**DATA IN THIS EXERCISE**
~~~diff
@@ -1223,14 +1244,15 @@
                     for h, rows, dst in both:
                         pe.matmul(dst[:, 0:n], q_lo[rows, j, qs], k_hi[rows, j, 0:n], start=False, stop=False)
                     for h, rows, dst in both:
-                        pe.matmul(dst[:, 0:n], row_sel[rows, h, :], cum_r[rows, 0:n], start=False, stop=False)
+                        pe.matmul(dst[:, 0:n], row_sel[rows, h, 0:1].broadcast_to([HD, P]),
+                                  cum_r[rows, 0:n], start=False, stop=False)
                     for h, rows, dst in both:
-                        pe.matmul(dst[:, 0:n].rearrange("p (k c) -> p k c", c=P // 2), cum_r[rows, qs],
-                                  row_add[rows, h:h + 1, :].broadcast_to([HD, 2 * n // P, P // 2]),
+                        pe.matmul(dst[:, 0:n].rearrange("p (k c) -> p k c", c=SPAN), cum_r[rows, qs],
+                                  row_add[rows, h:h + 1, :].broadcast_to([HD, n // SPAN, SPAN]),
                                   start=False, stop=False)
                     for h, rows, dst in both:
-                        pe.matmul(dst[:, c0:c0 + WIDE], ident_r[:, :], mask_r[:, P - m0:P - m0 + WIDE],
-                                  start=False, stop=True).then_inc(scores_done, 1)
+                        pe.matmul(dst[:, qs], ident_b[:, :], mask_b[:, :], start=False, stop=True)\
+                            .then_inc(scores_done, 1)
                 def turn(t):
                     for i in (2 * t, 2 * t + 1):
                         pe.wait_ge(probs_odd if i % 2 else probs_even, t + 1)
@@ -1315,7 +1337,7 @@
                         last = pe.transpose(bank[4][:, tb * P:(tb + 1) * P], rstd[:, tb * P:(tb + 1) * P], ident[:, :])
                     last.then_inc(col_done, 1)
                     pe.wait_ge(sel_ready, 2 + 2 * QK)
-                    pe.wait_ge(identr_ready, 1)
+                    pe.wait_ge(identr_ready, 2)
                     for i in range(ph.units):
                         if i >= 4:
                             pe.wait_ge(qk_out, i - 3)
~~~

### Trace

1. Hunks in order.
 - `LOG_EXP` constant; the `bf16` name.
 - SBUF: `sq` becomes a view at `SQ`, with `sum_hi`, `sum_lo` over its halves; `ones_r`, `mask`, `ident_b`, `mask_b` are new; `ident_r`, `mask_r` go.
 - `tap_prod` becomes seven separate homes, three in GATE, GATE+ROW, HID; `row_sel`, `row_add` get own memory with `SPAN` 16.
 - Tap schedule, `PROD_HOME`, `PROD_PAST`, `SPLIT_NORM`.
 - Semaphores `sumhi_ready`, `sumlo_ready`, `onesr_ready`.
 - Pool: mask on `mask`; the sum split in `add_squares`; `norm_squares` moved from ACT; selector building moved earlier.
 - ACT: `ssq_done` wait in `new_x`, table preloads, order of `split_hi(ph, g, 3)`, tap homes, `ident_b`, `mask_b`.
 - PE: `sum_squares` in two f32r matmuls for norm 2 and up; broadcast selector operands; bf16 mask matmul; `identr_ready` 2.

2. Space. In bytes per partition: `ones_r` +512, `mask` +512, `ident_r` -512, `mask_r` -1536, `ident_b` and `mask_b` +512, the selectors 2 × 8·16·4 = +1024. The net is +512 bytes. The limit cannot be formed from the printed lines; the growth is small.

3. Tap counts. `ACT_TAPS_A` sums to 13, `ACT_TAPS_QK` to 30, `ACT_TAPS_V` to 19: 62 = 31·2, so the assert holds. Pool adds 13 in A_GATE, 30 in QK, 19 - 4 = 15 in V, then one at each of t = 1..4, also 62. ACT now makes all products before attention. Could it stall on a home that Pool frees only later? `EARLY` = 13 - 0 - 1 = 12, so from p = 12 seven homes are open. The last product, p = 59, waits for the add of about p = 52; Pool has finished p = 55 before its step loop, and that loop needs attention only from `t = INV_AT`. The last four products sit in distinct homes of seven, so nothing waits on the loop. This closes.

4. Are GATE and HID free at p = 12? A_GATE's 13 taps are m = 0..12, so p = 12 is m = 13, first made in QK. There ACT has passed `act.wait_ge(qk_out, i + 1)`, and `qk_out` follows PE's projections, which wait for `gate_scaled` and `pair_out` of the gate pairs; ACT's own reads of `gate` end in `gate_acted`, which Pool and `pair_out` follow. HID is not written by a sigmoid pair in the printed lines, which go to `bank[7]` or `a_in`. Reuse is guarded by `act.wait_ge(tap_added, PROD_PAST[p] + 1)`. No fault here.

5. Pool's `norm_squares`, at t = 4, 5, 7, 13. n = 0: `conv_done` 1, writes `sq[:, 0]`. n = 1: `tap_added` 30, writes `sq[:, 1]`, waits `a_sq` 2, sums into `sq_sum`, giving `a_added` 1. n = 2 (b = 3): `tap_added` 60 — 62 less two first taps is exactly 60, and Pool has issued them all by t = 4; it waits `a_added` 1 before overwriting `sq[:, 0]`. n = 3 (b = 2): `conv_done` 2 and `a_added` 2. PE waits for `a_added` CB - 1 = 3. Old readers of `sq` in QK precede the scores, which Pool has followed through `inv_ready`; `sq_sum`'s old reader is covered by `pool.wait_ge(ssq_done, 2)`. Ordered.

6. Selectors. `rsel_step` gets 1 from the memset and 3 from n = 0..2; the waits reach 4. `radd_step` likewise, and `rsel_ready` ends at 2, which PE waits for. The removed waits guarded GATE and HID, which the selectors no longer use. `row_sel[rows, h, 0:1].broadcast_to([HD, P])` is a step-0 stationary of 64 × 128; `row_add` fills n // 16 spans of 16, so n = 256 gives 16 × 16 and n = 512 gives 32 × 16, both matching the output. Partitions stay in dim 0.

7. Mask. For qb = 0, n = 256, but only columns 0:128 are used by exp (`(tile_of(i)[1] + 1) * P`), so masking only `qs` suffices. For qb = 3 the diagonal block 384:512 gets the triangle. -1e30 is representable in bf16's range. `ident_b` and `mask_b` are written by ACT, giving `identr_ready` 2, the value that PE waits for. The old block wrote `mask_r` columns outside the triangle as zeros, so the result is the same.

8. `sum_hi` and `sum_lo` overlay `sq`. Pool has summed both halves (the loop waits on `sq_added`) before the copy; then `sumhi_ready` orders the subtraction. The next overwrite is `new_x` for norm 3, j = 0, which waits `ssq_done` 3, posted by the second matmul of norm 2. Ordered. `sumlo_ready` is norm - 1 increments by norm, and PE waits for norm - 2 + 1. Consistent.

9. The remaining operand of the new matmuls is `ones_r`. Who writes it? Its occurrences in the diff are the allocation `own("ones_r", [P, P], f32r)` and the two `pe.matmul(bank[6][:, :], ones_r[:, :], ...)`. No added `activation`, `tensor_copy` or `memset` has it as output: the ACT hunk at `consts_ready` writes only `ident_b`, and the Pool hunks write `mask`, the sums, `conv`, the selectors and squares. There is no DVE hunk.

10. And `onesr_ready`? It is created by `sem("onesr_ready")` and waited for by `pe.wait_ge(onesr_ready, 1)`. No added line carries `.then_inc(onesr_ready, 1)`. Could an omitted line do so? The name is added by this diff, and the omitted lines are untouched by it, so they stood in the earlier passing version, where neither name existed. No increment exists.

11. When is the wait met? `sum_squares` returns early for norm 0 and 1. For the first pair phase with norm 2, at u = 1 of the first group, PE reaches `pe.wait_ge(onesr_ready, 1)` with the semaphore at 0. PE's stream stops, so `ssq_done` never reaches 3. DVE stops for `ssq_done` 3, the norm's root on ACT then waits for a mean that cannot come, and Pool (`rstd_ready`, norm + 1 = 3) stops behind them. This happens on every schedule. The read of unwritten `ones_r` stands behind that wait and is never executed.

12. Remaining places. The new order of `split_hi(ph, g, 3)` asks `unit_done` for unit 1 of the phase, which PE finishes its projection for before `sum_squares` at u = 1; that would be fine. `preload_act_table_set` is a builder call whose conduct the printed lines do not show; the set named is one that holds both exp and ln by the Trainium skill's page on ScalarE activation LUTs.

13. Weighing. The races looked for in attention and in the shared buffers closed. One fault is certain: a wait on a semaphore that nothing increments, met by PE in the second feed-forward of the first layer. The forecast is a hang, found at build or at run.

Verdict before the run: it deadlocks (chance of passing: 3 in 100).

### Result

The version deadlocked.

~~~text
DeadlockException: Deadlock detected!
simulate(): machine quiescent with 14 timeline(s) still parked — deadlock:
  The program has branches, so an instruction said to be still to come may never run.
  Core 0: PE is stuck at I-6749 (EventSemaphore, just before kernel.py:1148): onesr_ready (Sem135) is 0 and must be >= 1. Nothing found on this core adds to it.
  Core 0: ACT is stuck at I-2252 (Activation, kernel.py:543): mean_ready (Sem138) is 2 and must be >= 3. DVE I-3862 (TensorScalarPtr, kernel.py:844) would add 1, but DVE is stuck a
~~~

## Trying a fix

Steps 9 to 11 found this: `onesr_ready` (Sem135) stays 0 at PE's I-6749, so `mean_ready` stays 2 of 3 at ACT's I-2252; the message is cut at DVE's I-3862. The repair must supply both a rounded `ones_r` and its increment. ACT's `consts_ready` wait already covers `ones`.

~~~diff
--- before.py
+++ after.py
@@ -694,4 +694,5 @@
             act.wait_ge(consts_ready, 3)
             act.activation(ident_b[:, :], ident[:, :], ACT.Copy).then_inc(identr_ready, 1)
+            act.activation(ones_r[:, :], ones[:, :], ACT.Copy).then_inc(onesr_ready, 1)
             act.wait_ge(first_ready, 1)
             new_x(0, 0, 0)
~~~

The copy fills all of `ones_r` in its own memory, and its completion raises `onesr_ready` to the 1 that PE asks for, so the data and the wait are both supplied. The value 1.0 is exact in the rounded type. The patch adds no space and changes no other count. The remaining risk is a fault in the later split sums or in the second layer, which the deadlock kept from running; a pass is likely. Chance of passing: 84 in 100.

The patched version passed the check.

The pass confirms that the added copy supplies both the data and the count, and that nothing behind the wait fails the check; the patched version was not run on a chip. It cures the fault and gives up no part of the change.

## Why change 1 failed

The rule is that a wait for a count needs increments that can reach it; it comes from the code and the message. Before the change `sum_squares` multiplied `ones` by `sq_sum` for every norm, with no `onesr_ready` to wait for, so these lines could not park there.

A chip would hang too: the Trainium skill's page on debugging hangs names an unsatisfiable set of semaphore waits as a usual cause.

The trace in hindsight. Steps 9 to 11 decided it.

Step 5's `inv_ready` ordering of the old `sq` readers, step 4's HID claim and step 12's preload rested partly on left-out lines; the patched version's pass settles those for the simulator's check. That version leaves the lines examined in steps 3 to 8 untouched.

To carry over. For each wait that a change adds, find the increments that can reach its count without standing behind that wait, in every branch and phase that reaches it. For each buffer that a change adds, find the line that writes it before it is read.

**WORK TO BE COMPLETED**
Locate the lines above that contain "stuck" and copy them.

**SOLUTION TO THIS TASK**
  Core 0: PE is stuck at I-6749 (EventSemaphore, just before kernel.py:1148): onesr_ready (Sem135) is 0 and must be >= 1. Nothing found on this core adds to it.
  Core 0: ACT is stuck at I-2252 (Activation, kernel.py:543): mean_ready (Sem138) is 2 and must be >= 3. DVE I-3862 (TensorScalarPtr, kernel.py:844) would add 1, but DVE is stuck a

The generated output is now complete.